- SUPPLIED INFORMATION
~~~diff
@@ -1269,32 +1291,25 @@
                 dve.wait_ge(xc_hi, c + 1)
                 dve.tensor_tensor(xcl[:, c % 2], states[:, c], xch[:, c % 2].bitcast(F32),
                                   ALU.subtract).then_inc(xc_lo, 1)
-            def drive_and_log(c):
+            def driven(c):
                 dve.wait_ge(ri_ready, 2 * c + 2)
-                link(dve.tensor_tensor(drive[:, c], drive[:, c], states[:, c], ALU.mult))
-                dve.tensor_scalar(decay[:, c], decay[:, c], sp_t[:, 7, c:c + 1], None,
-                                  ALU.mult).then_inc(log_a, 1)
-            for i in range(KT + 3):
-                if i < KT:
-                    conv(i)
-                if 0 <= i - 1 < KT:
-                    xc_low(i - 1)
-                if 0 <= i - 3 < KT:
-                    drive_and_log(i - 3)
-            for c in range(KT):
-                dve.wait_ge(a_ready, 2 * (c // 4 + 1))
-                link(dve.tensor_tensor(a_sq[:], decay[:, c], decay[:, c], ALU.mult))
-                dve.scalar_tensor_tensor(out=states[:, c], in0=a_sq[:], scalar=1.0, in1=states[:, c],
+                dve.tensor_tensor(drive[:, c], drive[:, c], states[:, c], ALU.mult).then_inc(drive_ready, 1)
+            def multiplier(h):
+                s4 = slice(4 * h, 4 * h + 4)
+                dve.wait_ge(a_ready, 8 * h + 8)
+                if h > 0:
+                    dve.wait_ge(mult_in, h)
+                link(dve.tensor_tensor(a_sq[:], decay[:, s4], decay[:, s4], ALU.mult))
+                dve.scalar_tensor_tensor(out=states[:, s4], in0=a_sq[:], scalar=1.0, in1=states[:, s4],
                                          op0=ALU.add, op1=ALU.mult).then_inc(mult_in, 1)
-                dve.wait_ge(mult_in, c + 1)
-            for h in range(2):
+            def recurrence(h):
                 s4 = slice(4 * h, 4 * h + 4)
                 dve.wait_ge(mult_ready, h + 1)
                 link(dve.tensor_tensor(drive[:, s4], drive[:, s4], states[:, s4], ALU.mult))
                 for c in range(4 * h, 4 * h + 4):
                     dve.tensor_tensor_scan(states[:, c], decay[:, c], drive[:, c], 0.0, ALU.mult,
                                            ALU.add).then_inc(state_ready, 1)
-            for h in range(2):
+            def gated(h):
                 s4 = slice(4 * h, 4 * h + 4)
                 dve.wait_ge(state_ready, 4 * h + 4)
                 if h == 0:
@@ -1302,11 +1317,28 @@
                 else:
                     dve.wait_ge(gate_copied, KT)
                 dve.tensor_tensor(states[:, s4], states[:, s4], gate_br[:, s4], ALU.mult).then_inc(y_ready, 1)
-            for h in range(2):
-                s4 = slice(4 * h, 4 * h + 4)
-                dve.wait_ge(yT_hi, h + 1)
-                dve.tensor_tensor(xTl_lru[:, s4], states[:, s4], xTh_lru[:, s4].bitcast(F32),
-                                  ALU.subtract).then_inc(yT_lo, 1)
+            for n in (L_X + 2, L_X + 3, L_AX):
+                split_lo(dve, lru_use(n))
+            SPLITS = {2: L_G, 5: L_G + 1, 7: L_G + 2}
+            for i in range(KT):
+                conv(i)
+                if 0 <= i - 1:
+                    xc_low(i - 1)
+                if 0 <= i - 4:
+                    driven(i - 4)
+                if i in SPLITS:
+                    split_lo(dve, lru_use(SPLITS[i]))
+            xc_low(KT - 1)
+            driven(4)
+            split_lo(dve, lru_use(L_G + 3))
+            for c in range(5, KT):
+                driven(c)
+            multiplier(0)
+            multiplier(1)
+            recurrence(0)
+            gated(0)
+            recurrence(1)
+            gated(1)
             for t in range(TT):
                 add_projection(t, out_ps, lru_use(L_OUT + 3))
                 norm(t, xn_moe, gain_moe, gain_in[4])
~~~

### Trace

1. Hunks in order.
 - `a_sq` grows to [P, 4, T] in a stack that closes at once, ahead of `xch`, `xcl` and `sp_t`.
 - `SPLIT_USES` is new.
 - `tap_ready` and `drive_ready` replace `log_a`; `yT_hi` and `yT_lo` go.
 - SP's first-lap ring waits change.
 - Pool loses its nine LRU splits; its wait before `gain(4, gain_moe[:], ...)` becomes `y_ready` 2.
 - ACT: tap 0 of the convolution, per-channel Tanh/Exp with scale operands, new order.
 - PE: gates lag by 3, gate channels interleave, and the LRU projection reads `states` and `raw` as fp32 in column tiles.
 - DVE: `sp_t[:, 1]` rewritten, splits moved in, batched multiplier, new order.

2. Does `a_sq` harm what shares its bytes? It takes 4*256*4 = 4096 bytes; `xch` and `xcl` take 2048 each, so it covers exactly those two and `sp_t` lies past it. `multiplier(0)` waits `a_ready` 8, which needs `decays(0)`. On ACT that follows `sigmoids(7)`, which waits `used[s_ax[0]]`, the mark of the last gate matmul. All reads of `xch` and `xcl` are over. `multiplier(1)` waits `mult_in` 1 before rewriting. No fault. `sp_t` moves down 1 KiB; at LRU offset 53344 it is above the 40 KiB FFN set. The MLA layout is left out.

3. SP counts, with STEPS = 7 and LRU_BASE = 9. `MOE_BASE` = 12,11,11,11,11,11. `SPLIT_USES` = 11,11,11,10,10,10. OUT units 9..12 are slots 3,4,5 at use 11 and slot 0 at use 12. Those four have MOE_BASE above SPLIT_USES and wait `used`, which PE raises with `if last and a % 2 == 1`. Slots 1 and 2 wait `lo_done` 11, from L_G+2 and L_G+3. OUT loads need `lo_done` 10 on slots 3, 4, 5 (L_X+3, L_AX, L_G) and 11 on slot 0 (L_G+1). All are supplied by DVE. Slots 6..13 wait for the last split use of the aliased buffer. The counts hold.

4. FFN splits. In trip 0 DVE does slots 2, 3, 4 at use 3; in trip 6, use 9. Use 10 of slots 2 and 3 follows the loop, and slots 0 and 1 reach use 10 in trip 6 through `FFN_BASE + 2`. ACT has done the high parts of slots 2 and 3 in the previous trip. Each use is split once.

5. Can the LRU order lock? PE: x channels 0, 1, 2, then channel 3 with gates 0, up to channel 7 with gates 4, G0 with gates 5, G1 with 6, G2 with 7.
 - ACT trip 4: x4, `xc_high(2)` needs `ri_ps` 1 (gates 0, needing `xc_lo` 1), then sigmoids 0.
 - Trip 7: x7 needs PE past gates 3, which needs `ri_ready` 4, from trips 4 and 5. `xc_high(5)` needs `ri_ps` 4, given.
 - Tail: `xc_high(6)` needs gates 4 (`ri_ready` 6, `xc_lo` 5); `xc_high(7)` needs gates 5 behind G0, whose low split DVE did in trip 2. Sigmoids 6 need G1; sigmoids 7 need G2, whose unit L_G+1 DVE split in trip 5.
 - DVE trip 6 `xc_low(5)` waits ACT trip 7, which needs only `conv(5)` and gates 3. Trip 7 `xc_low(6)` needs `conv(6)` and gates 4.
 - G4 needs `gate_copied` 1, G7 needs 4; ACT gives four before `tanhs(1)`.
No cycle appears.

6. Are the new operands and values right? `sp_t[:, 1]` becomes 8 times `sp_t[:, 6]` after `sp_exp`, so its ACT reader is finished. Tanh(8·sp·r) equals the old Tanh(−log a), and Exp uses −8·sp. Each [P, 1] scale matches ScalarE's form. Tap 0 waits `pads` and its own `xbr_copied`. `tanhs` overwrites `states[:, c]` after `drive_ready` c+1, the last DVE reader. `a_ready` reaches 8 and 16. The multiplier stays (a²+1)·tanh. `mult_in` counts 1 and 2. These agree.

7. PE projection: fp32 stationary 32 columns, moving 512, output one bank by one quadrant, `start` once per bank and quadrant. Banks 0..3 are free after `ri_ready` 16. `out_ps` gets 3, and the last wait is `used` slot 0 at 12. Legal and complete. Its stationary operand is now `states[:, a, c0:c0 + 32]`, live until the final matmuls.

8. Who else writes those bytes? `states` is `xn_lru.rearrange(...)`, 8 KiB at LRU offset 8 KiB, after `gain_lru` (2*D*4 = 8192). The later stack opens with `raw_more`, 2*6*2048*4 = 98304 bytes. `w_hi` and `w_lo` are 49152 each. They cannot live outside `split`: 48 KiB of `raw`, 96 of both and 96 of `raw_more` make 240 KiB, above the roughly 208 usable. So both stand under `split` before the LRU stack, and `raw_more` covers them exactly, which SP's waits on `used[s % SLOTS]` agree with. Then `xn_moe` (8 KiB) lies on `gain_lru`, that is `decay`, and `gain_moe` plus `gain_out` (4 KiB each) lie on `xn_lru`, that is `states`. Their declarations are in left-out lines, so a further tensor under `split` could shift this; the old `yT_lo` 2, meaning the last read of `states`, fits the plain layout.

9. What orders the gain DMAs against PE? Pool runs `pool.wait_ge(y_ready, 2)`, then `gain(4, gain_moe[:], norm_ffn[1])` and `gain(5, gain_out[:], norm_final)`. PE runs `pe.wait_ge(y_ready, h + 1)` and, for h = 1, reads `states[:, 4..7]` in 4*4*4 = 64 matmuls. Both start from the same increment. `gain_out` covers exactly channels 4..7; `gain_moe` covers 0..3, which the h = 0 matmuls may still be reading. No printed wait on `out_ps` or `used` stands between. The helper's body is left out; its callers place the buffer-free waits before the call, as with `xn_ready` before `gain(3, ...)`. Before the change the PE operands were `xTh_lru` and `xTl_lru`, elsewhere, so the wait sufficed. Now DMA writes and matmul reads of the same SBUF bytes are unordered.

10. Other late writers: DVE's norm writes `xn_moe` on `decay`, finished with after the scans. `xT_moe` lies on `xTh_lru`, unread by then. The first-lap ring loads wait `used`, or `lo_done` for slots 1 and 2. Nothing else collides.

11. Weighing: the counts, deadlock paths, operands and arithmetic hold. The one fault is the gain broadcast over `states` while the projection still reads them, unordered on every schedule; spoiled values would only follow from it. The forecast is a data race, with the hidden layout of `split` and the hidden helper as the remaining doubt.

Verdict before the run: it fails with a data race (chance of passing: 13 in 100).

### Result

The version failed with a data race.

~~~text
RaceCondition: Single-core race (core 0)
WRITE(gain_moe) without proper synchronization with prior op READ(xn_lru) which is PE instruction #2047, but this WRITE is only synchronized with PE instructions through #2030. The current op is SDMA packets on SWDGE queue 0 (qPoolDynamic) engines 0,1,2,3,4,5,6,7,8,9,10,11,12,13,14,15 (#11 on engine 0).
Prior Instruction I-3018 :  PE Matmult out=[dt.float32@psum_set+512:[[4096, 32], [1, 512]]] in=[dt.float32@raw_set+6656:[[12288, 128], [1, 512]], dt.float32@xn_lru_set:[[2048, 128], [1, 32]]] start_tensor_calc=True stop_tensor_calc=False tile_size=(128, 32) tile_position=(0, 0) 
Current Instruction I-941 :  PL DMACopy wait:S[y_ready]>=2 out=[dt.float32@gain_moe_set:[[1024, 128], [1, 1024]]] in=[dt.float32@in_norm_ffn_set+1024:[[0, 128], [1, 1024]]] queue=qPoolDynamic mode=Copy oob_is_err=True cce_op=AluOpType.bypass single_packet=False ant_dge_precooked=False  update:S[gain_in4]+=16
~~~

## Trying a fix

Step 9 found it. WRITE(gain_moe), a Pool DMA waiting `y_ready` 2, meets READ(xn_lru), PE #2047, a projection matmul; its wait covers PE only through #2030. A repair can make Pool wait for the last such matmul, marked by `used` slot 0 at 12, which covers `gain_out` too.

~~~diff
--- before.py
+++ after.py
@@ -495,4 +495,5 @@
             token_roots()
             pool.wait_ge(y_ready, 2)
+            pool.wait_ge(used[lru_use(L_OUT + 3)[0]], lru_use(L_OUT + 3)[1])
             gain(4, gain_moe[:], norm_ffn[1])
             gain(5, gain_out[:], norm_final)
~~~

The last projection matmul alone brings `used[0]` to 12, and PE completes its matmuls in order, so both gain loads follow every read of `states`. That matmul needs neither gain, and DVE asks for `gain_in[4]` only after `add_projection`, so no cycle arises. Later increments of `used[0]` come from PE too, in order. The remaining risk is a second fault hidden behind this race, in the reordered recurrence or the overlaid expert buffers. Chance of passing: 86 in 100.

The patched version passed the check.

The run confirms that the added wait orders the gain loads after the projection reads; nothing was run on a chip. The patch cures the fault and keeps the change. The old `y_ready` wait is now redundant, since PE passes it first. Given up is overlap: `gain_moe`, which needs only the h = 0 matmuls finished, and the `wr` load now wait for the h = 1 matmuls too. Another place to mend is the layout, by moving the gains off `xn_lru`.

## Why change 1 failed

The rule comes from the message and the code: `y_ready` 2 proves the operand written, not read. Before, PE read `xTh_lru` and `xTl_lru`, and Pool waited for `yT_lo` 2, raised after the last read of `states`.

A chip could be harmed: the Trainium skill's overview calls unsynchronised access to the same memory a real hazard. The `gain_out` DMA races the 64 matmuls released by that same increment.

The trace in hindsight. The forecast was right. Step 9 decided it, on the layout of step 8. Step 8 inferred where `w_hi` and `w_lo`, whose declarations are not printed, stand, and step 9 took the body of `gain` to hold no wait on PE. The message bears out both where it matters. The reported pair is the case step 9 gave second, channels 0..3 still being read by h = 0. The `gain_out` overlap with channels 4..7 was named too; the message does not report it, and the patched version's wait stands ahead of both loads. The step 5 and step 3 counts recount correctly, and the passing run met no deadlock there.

- TO DO
What are the lines, exactly as written above, from the line with "- DVE trip 6" to the line with "6. Are the new", both included? Output only those.

- ANSWER BOX
 - DVE trip 6 `xc_low(5)` waits ACT trip 7, which needs only `conv(5)` and gates 3. Trip 7 `xc_low(6)` needs `conv(6)` and gates 4.
 - G4 needs `gate_copied` 1, G7 needs 4; ACT gives four before `tanhs(1)`.
No cycle appears.

6. Are the new operands and values right? `sp_t[:, 1]` becomes 8 times `sp_t[:, 6]` after `sp_exp`, so its ACT reader is finished. Tanh(8·sp·r) equals the old Tanh(−log a), and Exp uses −8·sp. Each [P, 1] scale matches ScalarE's form. Tap 0 waits `pads` and its own `xbr_copied`. `tanhs` overwrites `states[:, c]` after `drive_ready` c+1, the last DVE reader. `a_ready` reaches 8 and 16. The multiplier stays (a²+1)·tanh. `mult_in` counts 1 and 2. These agree.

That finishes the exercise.